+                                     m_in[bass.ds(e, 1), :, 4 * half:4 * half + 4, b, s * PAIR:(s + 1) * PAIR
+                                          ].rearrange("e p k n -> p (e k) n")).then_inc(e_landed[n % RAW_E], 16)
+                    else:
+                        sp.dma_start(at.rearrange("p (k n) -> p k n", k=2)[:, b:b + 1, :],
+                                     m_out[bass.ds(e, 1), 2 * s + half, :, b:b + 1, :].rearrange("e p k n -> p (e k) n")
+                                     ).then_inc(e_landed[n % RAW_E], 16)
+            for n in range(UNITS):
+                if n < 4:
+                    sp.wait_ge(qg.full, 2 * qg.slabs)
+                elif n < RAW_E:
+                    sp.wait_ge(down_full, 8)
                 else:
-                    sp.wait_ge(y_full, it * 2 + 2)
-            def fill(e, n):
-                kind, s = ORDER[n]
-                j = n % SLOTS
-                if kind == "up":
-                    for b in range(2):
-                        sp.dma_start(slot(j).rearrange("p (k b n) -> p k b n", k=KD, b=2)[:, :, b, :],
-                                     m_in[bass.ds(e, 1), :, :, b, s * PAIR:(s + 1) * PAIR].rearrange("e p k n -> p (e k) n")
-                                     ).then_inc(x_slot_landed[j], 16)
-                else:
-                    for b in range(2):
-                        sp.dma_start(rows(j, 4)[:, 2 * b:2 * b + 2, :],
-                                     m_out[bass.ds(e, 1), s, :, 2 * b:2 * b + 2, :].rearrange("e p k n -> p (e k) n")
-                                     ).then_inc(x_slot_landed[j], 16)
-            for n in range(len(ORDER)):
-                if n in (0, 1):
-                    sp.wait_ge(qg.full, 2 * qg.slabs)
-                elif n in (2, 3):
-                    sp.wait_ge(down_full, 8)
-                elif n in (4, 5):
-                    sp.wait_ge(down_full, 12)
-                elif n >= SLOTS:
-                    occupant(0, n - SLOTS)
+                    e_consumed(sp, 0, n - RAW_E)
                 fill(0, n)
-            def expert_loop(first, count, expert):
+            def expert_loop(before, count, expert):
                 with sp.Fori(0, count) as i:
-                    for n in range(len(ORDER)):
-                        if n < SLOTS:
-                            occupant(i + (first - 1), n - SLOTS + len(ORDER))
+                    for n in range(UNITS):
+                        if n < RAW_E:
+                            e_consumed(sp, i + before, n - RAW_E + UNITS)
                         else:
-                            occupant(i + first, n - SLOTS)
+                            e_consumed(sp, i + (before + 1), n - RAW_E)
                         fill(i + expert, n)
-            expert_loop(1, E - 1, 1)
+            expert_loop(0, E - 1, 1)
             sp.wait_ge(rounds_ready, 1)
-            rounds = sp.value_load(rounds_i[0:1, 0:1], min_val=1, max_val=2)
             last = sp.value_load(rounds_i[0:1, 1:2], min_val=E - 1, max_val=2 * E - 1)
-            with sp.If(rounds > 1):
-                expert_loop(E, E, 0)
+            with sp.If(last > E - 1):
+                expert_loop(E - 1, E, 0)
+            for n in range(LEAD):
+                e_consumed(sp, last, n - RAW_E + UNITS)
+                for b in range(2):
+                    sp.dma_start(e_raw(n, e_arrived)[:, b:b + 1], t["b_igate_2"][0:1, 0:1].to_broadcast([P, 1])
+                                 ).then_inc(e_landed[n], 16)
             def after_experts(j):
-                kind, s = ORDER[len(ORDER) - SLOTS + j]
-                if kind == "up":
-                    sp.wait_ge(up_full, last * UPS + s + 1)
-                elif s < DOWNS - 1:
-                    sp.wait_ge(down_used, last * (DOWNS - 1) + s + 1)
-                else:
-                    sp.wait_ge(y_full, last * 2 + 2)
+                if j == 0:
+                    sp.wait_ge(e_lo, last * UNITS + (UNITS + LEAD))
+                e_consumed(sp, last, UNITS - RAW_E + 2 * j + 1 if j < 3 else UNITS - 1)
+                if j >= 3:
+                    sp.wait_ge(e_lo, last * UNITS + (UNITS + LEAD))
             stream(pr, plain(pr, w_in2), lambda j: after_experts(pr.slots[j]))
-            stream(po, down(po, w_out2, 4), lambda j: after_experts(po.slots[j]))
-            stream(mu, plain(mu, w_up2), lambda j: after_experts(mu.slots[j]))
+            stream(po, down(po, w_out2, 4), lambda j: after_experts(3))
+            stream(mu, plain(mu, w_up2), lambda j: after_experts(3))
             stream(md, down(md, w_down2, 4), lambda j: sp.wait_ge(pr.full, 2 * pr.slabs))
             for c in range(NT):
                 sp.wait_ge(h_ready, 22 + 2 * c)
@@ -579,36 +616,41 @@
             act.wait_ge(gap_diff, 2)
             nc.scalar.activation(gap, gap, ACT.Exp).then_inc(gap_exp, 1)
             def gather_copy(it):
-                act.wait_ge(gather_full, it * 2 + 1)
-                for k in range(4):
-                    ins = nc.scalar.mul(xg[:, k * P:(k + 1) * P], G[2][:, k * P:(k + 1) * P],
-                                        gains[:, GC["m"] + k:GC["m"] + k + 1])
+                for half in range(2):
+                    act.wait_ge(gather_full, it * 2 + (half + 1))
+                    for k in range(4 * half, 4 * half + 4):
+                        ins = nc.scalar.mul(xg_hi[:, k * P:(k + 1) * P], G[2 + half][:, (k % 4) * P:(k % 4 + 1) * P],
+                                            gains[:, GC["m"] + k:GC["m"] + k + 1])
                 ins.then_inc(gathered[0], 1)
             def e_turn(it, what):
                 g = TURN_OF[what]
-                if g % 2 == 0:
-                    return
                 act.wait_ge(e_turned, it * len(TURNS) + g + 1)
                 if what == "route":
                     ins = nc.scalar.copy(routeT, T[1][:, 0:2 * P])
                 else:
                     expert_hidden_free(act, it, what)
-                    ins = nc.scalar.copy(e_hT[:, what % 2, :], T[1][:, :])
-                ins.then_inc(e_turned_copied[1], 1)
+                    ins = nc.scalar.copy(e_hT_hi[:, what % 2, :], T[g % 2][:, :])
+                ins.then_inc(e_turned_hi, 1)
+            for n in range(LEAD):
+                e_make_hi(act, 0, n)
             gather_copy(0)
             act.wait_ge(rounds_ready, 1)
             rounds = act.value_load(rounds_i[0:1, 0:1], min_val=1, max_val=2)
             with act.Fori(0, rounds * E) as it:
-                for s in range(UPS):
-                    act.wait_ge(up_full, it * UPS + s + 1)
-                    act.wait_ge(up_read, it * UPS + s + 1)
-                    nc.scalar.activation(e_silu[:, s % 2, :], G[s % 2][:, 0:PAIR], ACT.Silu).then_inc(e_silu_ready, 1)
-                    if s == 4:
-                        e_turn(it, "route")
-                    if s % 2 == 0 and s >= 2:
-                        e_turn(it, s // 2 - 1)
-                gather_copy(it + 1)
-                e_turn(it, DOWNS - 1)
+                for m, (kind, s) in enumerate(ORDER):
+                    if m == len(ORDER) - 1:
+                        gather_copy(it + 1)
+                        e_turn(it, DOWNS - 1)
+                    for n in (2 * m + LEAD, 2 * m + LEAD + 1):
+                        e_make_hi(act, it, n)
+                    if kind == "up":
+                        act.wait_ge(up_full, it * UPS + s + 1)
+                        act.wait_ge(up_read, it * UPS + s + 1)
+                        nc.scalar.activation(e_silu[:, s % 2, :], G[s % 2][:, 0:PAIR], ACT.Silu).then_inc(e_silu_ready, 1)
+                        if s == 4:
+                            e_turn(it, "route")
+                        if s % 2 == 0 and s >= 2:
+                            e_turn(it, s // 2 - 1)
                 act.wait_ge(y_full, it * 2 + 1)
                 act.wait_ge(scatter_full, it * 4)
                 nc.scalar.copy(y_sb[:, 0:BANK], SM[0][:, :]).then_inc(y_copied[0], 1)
.....
The answer is the run of lines that starts at the one containing "gather_copy(0)" and ends at the last line of the material, reproduced exactly.

* **Exercise response**:
             gather_copy(0)
             act.wait_ge(rounds_ready, 1)
             rounds = act.value_load(rounds_i[0:1, 0:1], min_val=1, max_val=2)
             with act.Fori(0, rounds * E) as it:
-                for s in range(UPS):
-                    act.wait_ge(up_full, it * UPS + s + 1)
-                    act.wait_ge(up_read, it * UPS + s + 1)
-                    nc.scalar.activation(e_silu[:, s % 2, :], G[s % 2][:, 0:PAIR], ACT.Silu).then_inc(e_silu_ready, 1)
-                    if s == 4:
-                        e_turn(it, "route")
-                    if s % 2 == 0 and s >= 2:
-                        e_turn(it, s // 2 - 1)
-                gather_copy(it + 1)
-                e_turn(it, DOWNS - 1)
+                for m, (kind, s) in enumerate(ORDER):
+                    if m == len(ORDER) - 1:
+                        gather_copy(it + 1)
+                        e_turn(it, DOWNS - 1)
+                    for n in (2 * m + LEAD, 2 * m + LEAD + 1):
+                        e_make_hi(act, it, n)
+                    if kind == "up":
+                        act.wait_ge(up_full, it * UPS + s + 1)
+                        act.wait_ge(up_read, it * UPS + s + 1)
+                        nc.scalar.activation(e_silu[:, s % 2, :], G[s % 2][:, 0:PAIR], ACT.Silu).then_inc(e_silu_ready, 1)
+                        if s == 4:
+                            e_turn(it, "route")
+                        if s % 2 == 0 and s >= 2:
+                            e_turn(it, s // 2 - 1)
                 act.wait_ge(y_full, it * 2 + 1)
                 act.wait_ge(scatter_full, it * 4)
                 nc.scalar.copy(y_sb[:, 0:BANK], SM[0][:, :]).then_inc(y_copied[0], 1)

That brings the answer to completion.